▶ _Work instruction_: All lines from the entries below that contain the string "share" should be copied out.

#### Provided records

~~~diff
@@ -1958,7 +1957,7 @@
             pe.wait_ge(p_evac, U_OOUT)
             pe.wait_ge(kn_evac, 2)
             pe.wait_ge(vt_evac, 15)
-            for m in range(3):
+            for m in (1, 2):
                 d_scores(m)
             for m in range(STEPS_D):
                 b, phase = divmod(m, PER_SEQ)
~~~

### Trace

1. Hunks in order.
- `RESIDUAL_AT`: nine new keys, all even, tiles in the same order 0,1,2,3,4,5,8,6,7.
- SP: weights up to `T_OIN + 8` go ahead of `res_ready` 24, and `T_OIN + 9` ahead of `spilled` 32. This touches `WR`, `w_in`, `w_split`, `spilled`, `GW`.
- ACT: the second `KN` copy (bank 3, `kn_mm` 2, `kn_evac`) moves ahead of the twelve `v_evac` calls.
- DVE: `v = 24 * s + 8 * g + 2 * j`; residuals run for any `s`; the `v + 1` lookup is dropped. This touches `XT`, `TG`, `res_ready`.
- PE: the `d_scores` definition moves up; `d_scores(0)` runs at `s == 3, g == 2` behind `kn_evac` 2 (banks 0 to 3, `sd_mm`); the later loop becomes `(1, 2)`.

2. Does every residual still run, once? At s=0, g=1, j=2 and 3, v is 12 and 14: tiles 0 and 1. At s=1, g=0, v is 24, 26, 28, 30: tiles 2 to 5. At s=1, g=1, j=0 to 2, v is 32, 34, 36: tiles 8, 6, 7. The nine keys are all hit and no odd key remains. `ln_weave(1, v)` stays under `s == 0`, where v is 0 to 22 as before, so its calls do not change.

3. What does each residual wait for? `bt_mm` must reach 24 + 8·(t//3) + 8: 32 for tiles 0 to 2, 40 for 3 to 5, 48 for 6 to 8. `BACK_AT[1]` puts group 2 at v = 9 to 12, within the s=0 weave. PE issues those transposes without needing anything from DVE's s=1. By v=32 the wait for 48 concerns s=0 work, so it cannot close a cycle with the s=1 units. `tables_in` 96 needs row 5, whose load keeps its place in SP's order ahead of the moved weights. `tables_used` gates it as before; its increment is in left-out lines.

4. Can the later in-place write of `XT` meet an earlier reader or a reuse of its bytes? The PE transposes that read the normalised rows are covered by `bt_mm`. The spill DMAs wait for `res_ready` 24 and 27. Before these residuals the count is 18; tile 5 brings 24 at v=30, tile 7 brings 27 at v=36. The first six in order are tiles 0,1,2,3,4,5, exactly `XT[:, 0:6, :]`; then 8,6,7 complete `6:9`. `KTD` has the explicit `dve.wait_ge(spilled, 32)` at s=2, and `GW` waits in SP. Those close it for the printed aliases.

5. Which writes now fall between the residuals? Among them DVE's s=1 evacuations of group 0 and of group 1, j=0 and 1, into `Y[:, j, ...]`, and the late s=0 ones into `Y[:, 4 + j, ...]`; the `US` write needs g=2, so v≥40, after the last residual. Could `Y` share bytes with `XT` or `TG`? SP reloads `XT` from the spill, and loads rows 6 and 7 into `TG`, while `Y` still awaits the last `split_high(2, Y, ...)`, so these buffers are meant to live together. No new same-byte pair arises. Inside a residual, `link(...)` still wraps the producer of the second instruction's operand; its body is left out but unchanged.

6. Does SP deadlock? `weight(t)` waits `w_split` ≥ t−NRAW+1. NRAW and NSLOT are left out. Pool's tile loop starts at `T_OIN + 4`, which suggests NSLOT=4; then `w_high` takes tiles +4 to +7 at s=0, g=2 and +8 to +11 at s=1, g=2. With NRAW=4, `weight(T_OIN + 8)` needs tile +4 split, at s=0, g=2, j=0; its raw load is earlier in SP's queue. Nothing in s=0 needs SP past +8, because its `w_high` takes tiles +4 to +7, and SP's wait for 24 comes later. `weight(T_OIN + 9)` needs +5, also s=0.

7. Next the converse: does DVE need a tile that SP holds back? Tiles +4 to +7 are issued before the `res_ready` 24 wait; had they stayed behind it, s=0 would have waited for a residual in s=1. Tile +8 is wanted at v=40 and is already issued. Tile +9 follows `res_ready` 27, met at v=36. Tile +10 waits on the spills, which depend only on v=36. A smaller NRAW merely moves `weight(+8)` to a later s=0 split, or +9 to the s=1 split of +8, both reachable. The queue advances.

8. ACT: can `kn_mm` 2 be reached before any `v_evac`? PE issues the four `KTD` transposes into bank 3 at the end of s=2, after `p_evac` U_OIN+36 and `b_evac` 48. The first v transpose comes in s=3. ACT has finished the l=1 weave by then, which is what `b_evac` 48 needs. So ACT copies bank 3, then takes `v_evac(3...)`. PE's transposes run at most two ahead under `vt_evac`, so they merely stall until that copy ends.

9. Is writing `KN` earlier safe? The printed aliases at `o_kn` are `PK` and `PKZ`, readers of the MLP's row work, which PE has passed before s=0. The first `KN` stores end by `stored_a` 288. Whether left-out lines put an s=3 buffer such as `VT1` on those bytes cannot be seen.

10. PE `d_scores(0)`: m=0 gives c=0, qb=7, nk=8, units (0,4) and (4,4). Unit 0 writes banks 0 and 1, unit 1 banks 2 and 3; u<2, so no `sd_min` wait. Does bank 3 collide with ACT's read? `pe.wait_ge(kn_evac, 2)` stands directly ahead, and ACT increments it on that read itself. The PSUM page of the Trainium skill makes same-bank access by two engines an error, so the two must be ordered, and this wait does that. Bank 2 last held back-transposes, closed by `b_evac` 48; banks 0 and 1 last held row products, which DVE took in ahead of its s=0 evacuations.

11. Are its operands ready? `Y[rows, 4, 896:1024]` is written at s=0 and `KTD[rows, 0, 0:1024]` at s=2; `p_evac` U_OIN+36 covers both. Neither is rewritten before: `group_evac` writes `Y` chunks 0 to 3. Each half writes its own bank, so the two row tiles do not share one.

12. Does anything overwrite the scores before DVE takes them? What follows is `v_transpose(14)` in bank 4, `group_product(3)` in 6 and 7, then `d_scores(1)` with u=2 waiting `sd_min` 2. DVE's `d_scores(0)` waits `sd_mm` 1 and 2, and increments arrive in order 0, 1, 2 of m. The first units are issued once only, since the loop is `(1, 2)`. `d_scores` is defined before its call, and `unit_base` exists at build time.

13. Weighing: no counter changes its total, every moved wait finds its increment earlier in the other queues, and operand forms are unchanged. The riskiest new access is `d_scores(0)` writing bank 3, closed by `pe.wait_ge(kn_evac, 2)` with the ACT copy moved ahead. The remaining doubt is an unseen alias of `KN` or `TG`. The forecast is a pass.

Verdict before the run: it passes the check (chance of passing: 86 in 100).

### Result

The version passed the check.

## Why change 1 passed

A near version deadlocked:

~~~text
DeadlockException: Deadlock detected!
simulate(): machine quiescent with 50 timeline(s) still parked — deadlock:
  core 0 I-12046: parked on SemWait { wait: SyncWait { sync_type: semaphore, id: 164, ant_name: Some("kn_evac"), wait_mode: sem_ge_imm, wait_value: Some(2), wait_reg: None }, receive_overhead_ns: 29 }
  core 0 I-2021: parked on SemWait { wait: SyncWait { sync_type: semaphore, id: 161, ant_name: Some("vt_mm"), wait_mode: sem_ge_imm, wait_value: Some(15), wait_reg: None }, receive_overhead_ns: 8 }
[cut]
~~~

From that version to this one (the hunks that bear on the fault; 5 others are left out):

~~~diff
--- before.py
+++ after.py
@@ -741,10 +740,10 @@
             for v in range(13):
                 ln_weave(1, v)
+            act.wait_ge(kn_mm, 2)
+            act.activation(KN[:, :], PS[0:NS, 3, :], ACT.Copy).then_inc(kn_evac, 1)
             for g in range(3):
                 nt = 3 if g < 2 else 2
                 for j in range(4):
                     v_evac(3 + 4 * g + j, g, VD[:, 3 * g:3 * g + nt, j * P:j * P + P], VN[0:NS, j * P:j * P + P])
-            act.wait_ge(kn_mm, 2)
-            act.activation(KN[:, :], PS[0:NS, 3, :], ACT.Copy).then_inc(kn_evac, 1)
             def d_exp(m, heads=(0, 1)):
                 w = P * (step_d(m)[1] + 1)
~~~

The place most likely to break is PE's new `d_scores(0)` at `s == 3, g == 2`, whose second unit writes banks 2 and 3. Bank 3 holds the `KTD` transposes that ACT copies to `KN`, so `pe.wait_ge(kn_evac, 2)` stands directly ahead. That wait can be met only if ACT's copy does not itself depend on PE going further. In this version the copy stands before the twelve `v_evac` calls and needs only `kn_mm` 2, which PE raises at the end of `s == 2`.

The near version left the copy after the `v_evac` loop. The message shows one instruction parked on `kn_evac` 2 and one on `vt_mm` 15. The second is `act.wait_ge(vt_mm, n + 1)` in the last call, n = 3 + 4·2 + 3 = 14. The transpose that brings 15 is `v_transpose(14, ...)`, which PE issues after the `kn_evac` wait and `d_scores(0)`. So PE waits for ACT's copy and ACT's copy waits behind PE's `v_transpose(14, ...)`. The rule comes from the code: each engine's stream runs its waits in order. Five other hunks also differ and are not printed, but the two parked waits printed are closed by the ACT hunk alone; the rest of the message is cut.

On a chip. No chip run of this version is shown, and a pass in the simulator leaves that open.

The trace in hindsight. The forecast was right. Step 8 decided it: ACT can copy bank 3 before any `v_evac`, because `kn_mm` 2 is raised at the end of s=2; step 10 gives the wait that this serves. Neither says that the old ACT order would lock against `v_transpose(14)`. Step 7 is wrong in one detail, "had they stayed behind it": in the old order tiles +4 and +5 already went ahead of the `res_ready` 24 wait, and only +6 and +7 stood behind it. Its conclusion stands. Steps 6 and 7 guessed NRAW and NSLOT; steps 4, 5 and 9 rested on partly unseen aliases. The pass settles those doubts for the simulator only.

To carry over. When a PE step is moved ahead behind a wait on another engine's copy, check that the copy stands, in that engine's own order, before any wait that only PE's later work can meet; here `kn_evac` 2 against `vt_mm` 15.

########

▶ _Answer to this task_:
5. Which writes now fall between the residuals? Among them DVE's s=1 evacuations of group 0 and of group 1, j=0 and 1, into `Y[:, j, ...]`, and the late s=0 ones into `Y[:, 4 + j, ...]`; the `US` write needs g=2, so v≥40, after the last residual. Could `Y` share bytes with `XT` or `TG`? SP reloads `XT` from the spill, and loads rows 6 and 7 into `TG`, while `Y` still awaits the last `split_high(2, Y, ...)`, so these buffers are meant to live together. No new same-byte pair arises. Inside a residual, `link(...)` still wraps the producer of the second instruction's operand; its body is left out but unchanged.
11. Are its operands ready? `Y[rows, 4, 896:1024]` is written at s=0 and `KTD[rows, 0, 0:1024]` at s=2; `p_evac` U_OIN+36 covers both. Neither is rewritten before: `group_evac` writes `Y` chunks 0 to 3. Each half writes its own bank, so the two row tiles do not share one.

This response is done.